→ **What the task asks**: The records follow. Copy each one exactly.

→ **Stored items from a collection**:
========
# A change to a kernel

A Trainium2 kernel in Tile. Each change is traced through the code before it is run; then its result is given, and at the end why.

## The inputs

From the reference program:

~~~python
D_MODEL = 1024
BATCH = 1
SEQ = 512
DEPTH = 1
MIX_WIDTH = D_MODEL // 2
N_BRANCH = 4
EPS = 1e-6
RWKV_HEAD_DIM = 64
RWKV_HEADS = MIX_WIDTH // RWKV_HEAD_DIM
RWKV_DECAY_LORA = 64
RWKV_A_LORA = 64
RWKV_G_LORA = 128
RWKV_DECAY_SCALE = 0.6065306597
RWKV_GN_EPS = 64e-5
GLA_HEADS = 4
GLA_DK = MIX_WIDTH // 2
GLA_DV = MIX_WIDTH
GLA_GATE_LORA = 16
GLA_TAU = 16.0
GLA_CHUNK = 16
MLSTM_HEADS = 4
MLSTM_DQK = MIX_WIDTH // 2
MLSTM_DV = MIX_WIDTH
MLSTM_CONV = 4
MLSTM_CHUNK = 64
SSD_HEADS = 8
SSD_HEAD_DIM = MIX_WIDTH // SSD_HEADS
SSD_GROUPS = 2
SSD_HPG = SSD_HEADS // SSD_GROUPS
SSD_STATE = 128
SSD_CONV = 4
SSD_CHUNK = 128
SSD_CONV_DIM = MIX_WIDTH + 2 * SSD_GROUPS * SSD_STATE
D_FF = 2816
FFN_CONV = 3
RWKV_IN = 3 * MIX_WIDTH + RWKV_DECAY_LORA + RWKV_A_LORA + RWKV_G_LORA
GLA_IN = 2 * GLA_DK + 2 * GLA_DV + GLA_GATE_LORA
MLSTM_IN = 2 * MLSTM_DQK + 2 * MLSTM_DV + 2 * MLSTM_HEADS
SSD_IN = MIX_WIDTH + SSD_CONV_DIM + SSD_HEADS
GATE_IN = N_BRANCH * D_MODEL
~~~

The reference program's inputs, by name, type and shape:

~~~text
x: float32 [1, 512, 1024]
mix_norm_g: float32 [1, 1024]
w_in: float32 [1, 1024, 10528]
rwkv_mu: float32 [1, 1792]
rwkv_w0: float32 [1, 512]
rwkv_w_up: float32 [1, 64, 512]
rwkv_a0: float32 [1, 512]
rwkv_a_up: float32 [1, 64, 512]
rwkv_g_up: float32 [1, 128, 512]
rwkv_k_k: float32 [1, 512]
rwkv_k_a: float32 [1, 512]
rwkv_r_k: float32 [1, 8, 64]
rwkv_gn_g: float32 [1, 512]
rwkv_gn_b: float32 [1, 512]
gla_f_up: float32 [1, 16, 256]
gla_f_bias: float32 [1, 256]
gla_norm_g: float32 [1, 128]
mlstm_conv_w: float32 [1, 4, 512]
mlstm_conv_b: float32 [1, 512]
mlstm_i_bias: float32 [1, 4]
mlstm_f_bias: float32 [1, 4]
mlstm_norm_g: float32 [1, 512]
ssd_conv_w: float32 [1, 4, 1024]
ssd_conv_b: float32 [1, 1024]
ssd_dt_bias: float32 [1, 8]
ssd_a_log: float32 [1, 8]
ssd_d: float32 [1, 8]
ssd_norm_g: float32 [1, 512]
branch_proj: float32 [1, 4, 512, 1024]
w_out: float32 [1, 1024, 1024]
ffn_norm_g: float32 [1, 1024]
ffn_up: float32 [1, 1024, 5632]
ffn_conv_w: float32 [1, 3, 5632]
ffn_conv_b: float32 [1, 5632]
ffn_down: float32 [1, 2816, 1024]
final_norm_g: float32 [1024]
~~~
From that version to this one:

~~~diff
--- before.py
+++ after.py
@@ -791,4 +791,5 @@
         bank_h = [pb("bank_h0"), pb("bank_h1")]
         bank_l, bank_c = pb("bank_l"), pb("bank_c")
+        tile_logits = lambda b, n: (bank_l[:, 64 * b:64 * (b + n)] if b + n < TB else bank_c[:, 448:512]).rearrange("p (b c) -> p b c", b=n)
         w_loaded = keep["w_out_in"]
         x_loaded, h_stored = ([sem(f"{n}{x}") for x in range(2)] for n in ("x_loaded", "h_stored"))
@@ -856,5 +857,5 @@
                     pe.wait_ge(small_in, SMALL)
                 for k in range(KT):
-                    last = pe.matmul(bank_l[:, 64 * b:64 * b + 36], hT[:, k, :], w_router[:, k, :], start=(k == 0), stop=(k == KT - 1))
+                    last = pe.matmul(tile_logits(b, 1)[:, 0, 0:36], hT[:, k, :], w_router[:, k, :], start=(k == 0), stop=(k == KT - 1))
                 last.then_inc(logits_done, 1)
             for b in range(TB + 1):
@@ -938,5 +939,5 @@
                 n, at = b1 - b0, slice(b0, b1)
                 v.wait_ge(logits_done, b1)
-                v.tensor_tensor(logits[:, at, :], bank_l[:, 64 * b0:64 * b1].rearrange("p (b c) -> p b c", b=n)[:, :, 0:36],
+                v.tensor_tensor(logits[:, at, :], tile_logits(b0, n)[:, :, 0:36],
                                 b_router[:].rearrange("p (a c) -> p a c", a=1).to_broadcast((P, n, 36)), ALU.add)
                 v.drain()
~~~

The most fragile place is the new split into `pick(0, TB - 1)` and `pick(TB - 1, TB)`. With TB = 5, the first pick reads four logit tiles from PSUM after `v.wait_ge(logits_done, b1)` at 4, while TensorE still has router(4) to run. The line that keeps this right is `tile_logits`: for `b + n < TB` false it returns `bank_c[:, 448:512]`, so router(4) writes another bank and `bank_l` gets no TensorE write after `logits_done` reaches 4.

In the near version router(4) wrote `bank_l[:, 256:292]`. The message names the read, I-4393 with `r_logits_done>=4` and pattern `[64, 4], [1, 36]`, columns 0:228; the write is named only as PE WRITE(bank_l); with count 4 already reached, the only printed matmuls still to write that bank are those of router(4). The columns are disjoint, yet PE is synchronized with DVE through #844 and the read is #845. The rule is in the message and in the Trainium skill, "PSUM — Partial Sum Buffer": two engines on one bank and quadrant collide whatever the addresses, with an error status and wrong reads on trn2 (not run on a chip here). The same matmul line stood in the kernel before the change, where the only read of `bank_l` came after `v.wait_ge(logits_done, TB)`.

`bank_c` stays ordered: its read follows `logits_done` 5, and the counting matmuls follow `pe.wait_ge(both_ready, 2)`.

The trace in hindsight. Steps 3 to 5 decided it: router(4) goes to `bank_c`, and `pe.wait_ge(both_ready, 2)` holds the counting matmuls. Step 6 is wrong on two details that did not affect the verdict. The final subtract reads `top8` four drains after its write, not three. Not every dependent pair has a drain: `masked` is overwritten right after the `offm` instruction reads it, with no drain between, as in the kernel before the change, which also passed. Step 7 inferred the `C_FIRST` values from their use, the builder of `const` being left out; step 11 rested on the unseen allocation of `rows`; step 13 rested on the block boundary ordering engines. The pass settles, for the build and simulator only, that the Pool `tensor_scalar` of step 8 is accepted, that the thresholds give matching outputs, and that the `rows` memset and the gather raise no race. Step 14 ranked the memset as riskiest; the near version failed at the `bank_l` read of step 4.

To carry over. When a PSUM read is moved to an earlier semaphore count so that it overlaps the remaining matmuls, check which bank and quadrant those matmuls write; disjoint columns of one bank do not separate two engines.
========
→ **Response to the task**:
# A change to a kernel

A Trainium2 kernel in Tile. Each change is traced through the code before it is run; then its result is given, and at the end why.

## The inputs

From the reference program:

~~~python
D_MODEL = 1024
BATCH = 1
SEQ = 512
DEPTH = 1
MIX_WIDTH = D_MODEL // 2
N_BRANCH = 4
EPS = 1e-6
RWKV_HEAD_DIM = 64
RWKV_HEADS = MIX_WIDTH // RWKV_HEAD_DIM
RWKV_DECAY_LORA = 64
RWKV_A_LORA = 64
RWKV_G_LORA = 128
RWKV_DECAY_SCALE = 0.6065306597
RWKV_GN_EPS = 64e-5
GLA_HEADS = 4
GLA_DK = MIX_WIDTH // 2
GLA_DV = MIX_WIDTH
GLA_GATE_LORA = 16
GLA_TAU = 16.0
GLA_CHUNK = 16
MLSTM_HEADS = 4
MLSTM_DQK = MIX_WIDTH // 2
MLSTM_DV = MIX_WIDTH
MLSTM_CONV = 4
MLSTM_CHUNK = 64
SSD_HEADS = 8
SSD_HEAD_DIM = MIX_WIDTH // SSD_HEADS
SSD_GROUPS = 2
SSD_HPG = SSD_HEADS // SSD_GROUPS
SSD_STATE = 128
SSD_CONV = 4
SSD_CHUNK = 128
SSD_CONV_DIM = MIX_WIDTH + 2 * SSD_GROUPS * SSD_STATE
D_FF = 2816
FFN_CONV = 3
RWKV_IN = 3 * MIX_WIDTH + RWKV_DECAY_LORA + RWKV_A_LORA + RWKV_G_LORA
GLA_IN = 2 * GLA_DK + 2 * GLA_DV + GLA_GATE_LORA
MLSTM_IN = 2 * MLSTM_DQK + 2 * MLSTM_DV + 2 * MLSTM_HEADS
SSD_IN = MIX_WIDTH + SSD_CONV_DIM + SSD_HEADS
GATE_IN = N_BRANCH * D_MODEL
~~~

The reference program's inputs, by name, type and shape:

~~~text
x: float32 [1, 512, 1024]
mix_norm_g: float32 [1, 1024]
w_in: float32 [1, 1024, 10528]
rwkv_mu: float32 [1, 1792]
rwkv_w0: float32 [1, 512]
rwkv_w_up: float32 [1, 64, 512]
rwkv_a0: float32 [1, 512]
rwkv_a_up: float32 [1, 64, 512]
rwkv_g_up: float32 [1, 128, 512]
rwkv_k_k: float32 [1, 512]
rwkv_k_a: float32 [1, 512]
rwkv_r_k: float32 [1, 8, 64]
rwkv_gn_g: float32 [1, 512]
rwkv_gn_b: float32 [1, 512]
gla_f_up: float32 [1, 16, 256]
gla_f_bias: float32 [1, 256]
gla_norm_g: float32 [1, 128]
mlstm_conv_w: float32 [1, 4, 512]
mlstm_conv_b: float32 [1, 512]
mlstm_i_bias: float32 [1, 4]
mlstm_f_bias: float32 [1, 4]
mlstm_norm_g: float32 [1, 512]
ssd_conv_w: float32 [1, 4, 1024]
ssd_conv_b: float32 [1, 1024]
ssd_dt_bias: float32 [1, 8]
ssd_a_log: float32 [1, 8]
ssd_d: float32 [1, 8]
ssd_norm_g: float32 [1, 512]
branch_proj: float32 [1, 4, 512, 1024]
w_out: float32 [1, 1024, 1024]
ffn_norm_g: float32 [1, 1024]
ffn_up: float32 [1, 1024, 5632]
ffn_conv_w: float32 [1, 3, 5632]
ffn_conv_b: float32 [1, 5632]
ffn_down: float32 [1, 2816, 1024]
final_norm_g: float32 [1024]
~~~
From that version to this one:

~~~diff
--- before.py
+++ after.py
@@ -791,4 +791,5 @@
         bank_h = [pb("bank_h0"), pb("bank_h1")]
         bank_l, bank_c = pb("bank_l"), pb("bank_c")
+        tile_logits = lambda b, n: (bank_l[:, 64 * b:64 * (b + n)] if b + n < TB else bank_c[:, 448:512]).rearrange("p (b c) -> p b c", b=n)
         w_loaded = keep["w_out_in"]
         x_loaded, h_stored = ([sem(f"{n}{x}") for x in range(2)] for n in ("x_loaded", "h_stored"))
@@ -856,5 +857,5 @@
                     pe.wait_ge(small_in, SMALL)
                 for k in range(KT):
-                    last = pe.matmul(bank_l[:, 64 * b:64 * b + 36], hT[:, k, :], w_router[:, k, :], start=(k == 0), stop=(k == KT - 1))
+                    last = pe.matmul(tile_logits(b, 1)[:, 0, 0:36], hT[:, k, :], w_router[:, k, :], start=(k == 0), stop=(k == KT - 1))
                 last.then_inc(logits_done, 1)
             for b in range(TB + 1):
@@ -938,5 +939,5 @@
                 n, at = b1 - b0, slice(b0, b1)
                 v.wait_ge(logits_done, b1)
-                v.tensor_tensor(logits[:, at, :], bank_l[:, 64 * b0:64 * b1].rearrange("p (b c) -> p b c", b=n)[:, :, 0:36],
+                v.tensor_tensor(logits[:, at, :], tile_logits(b0, n)[:, :, 0:36],
                                 b_router[:].rearrange("p (a c) -> p a c", a=1).to_broadcast((P, n, 36)), ALU.add)
                 v.drain()
~~~

The most fragile place is the new split into `pick(0, TB - 1)` and `pick(TB - 1, TB)`. With TB = 5, the first pick reads four logit tiles from PSUM after `v.wait_ge(logits_done, b1)` at 4, while TensorE still has router(4) to run. The line that keeps this right is `tile_logits`: for `b + n < TB` false it returns `bank_c[:, 448:512]`, so router(4) writes another bank and `bank_l` gets no TensorE write after `logits_done` reaches 4.

In the near version router(4) wrote `bank_l[:, 256:292]`. The message names the read, I-4393 with `r_logits_done>=4` and pattern `[64, 4], [1, 36]`, columns 0:228; the write is named only as PE WRITE(bank_l); with count 4 already reached, the only printed matmuls still to write that bank are those of router(4). The columns are disjoint, yet PE is synchronized with DVE through #844 and the read is #845. The rule is in the message and in the Trainium skill, "PSUM — Partial Sum Buffer": two engines on one bank and quadrant collide whatever the addresses, with an error status and wrong reads on trn2 (not run on a chip here). The same matmul line stood in the kernel before the change, where the only read of `bank_l` came after `v.wait_ge(logits_done, TB)`.

`bank_c` stays ordered: its read follows `logits_done` 5, and the counting matmuls follow `pe.wait_ge(both_ready, 2)`.

The trace in hindsight. Steps 3 to 5 decided it: router(4) goes to `bank_c`, and `pe.wait_ge(both_ready, 2)` holds the counting matmuls. Step 6 is wrong on two details that did not affect the verdict. The final subtract reads `top8` four drains after its write, not three. Not every dependent pair has a drain: `masked` is overwritten right after the `offm` instruction reads it, with no drain between, as in the kernel before the change, which also passed. Step 7 inferred the `C_FIRST` values from their use, the builder of `const` being left out; step 11 rested on the unseen allocation of `rows`; step 13 rested on the block boundary ordering engines. The pass settles, for the build and simulator only, that the Pool `tensor_scalar` of step 8 is accepted, that the thresholds give matching outputs, and that the `rows` memset and the gather raise no race. Step 14 ranked the memset as riskiest; the near version failed at the `bank_l` read of step 4.

To carry over. When a PSUM read is moved to an earlier semaphore count so that it overlaps the remaining matmuls, check which bank and quadrant those matmuls write; disjoint columns of one bank do not separate two engines.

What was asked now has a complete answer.